%%

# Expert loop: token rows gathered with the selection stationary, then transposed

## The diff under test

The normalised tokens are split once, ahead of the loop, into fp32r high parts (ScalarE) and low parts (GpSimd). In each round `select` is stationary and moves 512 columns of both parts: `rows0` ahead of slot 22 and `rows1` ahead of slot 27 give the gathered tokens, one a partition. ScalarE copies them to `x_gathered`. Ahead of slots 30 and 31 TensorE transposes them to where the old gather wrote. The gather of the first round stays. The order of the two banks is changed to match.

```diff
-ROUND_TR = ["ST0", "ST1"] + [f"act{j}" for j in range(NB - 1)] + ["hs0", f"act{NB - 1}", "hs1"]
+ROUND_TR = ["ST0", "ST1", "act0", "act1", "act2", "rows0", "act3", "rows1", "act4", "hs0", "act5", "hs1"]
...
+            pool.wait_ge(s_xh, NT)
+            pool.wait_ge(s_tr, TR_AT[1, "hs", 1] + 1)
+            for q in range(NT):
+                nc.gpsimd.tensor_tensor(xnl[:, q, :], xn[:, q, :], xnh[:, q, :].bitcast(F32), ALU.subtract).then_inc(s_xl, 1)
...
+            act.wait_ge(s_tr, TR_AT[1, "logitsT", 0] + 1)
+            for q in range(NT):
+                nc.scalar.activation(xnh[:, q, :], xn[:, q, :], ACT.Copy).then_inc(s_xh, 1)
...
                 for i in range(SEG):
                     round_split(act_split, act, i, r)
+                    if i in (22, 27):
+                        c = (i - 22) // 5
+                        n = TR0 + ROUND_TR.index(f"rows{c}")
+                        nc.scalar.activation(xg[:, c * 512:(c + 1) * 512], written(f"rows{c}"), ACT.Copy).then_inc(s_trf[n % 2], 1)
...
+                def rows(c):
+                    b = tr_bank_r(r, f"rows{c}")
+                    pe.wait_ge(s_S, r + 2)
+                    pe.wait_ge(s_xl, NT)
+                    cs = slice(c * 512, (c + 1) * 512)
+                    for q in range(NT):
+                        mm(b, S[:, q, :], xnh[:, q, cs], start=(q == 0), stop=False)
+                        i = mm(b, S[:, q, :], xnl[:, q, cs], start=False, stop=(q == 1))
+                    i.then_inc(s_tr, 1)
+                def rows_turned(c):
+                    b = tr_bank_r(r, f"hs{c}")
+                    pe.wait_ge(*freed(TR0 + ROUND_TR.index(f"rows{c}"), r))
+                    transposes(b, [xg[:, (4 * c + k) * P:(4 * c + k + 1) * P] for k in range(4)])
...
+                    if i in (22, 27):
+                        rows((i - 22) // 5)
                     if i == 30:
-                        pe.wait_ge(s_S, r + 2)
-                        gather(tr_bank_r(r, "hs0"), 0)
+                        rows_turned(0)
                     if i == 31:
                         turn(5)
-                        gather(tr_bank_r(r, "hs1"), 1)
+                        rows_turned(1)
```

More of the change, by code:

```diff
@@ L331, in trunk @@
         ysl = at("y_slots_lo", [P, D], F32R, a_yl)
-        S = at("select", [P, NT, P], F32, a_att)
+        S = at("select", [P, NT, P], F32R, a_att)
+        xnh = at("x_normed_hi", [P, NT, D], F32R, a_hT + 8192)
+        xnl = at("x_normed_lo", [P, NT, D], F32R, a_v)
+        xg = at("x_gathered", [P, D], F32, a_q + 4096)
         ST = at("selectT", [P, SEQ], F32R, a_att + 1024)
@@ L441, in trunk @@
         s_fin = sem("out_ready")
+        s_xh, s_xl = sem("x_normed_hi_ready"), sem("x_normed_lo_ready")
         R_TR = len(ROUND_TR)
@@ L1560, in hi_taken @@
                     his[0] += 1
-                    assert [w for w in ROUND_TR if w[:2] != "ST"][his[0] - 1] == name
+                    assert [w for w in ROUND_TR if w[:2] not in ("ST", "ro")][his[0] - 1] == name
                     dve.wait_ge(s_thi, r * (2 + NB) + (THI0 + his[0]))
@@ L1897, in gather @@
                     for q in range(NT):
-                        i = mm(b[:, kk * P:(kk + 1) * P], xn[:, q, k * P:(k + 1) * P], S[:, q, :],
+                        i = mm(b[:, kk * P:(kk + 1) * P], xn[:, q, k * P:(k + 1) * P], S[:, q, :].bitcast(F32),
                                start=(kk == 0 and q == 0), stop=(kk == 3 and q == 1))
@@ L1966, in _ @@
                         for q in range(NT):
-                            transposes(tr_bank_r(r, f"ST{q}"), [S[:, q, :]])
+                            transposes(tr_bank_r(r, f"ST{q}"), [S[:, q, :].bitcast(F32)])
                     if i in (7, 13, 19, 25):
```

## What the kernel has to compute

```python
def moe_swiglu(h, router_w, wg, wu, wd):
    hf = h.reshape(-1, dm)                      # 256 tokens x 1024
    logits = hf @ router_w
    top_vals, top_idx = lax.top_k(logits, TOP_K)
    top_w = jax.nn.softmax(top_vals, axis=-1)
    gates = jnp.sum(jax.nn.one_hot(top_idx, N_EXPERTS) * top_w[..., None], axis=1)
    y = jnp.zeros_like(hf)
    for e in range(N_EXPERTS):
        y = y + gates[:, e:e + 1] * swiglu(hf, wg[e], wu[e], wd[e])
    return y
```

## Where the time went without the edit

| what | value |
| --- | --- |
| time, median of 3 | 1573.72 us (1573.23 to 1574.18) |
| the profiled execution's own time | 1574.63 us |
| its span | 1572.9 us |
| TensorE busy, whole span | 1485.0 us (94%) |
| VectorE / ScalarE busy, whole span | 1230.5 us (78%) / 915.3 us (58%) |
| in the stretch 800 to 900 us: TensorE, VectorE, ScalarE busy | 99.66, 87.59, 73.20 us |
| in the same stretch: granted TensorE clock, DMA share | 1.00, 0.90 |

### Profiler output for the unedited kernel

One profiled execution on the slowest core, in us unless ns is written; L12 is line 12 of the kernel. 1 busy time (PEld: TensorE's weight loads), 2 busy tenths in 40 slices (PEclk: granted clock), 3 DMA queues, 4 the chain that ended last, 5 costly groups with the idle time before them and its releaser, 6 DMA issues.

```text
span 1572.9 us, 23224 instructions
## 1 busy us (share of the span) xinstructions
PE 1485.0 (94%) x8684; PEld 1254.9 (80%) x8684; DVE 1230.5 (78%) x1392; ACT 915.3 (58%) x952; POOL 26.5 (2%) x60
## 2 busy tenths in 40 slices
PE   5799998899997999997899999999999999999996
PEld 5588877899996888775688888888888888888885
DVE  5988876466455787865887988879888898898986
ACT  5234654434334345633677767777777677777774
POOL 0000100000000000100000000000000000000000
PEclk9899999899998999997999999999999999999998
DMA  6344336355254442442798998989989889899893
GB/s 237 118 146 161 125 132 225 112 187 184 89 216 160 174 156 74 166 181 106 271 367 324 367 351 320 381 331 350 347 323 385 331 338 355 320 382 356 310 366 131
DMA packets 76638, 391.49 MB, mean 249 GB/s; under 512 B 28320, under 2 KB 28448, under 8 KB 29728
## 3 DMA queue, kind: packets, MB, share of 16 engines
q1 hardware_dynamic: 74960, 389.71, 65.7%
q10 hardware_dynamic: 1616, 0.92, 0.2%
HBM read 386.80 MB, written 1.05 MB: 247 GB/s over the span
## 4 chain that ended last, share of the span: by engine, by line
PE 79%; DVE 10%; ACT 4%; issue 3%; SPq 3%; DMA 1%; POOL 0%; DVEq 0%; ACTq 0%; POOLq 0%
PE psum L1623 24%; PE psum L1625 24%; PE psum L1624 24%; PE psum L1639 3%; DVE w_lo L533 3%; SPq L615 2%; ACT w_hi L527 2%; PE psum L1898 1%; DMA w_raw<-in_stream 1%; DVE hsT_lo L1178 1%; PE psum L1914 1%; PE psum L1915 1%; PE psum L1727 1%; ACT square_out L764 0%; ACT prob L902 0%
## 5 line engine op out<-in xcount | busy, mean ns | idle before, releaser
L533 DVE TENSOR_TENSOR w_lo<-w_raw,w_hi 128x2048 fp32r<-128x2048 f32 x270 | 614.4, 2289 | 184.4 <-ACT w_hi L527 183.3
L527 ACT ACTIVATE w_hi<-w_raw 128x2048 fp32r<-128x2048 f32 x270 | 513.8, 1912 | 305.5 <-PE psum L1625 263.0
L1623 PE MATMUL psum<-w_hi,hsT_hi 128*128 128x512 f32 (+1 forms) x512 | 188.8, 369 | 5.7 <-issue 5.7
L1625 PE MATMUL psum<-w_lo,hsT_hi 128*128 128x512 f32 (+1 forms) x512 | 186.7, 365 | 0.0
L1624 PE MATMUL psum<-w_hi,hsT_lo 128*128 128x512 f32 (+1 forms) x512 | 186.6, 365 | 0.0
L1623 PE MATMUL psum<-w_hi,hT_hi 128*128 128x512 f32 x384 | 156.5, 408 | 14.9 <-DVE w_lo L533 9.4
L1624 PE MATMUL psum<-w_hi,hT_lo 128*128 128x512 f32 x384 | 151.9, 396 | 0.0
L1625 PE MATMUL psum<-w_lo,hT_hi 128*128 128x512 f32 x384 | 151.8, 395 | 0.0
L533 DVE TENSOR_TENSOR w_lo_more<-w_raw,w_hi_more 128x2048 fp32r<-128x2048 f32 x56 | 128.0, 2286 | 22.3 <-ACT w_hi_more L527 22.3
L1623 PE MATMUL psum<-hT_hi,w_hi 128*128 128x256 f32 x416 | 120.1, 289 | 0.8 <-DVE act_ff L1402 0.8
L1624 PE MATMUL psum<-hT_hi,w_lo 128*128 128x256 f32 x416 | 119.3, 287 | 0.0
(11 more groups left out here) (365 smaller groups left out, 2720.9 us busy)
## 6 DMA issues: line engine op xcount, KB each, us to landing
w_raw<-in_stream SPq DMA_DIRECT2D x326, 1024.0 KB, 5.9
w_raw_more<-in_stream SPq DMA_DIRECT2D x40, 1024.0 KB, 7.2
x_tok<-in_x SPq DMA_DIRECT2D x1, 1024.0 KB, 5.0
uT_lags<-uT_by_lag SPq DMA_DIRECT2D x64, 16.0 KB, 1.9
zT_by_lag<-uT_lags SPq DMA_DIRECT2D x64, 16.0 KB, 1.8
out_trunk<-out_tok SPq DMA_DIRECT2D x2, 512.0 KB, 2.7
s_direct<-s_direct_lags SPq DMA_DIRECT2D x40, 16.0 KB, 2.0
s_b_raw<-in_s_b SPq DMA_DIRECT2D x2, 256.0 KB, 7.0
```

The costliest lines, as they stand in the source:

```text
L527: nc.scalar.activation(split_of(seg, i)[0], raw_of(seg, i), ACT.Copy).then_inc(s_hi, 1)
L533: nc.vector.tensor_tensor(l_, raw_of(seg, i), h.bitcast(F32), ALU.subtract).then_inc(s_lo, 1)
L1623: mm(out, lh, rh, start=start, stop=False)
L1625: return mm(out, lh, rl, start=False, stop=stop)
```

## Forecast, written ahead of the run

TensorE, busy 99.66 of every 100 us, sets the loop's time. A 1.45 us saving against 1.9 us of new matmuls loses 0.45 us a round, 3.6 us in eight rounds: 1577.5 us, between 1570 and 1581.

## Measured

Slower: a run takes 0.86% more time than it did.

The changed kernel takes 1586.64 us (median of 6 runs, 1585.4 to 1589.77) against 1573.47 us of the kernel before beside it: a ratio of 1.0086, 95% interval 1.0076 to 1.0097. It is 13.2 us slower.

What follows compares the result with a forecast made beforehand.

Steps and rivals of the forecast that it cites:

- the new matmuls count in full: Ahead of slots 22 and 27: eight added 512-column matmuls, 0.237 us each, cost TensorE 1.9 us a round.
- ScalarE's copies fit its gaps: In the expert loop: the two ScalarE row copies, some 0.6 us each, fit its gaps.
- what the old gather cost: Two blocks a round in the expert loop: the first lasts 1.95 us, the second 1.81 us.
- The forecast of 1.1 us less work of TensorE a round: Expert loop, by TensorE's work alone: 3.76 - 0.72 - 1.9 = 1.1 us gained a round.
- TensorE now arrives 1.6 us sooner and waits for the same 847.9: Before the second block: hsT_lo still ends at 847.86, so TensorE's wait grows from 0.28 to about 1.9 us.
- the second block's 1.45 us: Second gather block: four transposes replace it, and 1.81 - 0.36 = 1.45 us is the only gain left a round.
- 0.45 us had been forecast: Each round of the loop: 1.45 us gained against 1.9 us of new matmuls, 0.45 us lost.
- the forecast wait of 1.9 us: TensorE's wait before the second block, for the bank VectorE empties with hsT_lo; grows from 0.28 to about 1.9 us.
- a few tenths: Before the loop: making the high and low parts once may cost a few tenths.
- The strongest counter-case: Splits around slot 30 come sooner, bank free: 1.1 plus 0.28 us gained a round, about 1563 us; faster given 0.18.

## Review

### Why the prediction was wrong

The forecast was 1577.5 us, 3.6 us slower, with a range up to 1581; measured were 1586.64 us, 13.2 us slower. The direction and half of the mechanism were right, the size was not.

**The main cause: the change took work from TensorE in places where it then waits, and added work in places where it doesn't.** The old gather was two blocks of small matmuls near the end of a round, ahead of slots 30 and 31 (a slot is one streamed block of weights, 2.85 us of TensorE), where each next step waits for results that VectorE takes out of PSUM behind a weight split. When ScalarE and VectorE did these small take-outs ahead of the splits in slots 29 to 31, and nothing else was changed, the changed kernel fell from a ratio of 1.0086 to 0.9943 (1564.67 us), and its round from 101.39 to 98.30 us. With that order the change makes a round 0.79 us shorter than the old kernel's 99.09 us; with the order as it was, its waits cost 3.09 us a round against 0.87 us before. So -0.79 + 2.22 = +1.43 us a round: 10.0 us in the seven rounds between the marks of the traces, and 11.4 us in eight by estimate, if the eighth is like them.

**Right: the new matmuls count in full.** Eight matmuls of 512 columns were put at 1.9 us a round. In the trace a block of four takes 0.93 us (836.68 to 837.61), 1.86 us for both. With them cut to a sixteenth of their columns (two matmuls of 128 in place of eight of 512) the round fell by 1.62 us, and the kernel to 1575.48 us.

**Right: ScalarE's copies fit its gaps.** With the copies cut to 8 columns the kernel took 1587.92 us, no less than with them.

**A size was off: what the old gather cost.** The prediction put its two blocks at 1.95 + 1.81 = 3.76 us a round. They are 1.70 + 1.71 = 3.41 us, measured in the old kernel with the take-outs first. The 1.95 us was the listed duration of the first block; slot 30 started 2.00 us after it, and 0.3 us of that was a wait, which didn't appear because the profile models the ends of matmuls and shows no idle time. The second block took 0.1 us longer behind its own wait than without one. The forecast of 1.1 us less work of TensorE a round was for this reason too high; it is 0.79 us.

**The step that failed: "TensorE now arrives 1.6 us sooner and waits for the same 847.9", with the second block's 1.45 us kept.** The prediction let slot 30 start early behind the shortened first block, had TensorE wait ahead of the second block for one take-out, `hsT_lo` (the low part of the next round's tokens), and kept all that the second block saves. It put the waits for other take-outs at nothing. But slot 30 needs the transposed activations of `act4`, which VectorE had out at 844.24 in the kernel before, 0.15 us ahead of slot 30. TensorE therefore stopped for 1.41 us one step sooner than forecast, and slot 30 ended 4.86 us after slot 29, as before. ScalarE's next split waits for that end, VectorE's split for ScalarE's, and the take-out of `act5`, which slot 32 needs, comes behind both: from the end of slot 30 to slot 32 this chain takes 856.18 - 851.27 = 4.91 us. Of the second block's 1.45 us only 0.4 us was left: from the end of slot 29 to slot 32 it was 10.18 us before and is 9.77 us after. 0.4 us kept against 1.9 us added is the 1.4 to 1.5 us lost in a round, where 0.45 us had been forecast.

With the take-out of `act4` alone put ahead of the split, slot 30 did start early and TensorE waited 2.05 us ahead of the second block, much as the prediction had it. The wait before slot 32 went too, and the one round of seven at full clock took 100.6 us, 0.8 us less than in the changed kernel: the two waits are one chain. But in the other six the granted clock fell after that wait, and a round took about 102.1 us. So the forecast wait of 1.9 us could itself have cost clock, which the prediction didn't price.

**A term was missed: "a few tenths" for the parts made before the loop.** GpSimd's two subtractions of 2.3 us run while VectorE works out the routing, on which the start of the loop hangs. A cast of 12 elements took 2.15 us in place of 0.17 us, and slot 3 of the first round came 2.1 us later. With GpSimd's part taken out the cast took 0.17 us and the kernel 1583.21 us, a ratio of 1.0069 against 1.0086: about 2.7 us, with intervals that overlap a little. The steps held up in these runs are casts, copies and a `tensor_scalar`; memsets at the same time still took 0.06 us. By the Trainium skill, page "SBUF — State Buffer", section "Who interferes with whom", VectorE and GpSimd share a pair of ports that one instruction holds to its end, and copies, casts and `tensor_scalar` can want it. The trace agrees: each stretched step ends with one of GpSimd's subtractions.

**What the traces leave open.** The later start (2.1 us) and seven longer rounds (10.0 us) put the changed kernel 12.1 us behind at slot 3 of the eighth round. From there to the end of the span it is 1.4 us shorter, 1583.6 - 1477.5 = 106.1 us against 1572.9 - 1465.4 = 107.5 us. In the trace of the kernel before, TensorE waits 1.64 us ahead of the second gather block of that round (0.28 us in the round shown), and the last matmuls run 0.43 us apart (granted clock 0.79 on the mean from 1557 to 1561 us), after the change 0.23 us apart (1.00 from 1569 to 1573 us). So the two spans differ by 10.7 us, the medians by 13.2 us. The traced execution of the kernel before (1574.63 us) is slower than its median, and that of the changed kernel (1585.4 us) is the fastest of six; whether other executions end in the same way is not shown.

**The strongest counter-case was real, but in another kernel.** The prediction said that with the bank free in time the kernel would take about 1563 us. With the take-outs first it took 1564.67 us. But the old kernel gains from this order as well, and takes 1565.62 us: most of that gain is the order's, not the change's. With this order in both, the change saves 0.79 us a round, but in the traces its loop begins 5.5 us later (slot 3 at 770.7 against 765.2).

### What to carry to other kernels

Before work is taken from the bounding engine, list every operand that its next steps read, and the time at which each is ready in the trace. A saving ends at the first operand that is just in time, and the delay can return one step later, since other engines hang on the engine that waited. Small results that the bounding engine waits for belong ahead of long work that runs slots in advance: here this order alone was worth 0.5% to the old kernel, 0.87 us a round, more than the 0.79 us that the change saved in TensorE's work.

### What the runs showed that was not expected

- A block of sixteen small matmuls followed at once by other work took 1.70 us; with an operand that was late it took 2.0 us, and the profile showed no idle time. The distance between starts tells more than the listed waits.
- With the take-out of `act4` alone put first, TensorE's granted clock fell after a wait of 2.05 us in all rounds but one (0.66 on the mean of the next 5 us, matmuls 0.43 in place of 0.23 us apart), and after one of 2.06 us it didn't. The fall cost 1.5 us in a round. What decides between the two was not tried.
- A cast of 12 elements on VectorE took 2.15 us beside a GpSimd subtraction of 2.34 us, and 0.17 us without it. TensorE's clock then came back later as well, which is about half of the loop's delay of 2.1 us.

%%

**Work request:**
Work out how many lines of the data above hold the word "forms", and write only the count.

**Written reply:**
3